··· Data for analysis ···

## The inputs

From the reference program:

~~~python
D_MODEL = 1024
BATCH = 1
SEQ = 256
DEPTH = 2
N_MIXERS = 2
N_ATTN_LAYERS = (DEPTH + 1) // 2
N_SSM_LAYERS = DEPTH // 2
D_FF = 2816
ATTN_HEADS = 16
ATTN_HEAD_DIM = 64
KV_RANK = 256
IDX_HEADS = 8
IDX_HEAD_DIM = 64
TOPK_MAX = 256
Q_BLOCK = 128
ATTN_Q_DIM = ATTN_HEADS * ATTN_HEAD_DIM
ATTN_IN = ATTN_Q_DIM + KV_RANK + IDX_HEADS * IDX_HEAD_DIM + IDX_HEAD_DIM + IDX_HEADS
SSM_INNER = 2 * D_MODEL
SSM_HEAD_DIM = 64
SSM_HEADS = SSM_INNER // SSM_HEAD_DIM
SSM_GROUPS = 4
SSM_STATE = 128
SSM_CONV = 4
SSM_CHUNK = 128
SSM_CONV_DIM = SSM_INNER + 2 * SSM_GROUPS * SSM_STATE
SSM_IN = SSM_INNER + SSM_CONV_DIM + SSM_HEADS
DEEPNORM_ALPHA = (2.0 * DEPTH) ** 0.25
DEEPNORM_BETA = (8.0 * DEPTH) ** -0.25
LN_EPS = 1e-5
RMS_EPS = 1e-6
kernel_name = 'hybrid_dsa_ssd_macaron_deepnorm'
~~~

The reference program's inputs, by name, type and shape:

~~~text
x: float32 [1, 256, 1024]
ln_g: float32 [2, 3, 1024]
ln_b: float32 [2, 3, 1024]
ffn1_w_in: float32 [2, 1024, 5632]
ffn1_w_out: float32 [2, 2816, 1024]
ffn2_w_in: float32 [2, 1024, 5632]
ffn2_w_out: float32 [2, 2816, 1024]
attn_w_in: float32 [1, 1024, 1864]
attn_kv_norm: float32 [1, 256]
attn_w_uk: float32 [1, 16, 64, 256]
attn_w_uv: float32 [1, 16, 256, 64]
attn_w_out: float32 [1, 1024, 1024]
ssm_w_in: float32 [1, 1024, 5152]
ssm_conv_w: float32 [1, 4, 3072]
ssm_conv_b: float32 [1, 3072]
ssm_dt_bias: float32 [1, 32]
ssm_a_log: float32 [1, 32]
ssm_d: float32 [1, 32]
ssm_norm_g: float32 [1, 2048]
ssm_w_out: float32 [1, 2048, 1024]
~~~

···

__Your task__.
Working through the records above, copy each line in which "program" is found.

__Written response__.
From the reference program:
The reference program's inputs, by name, type and shape:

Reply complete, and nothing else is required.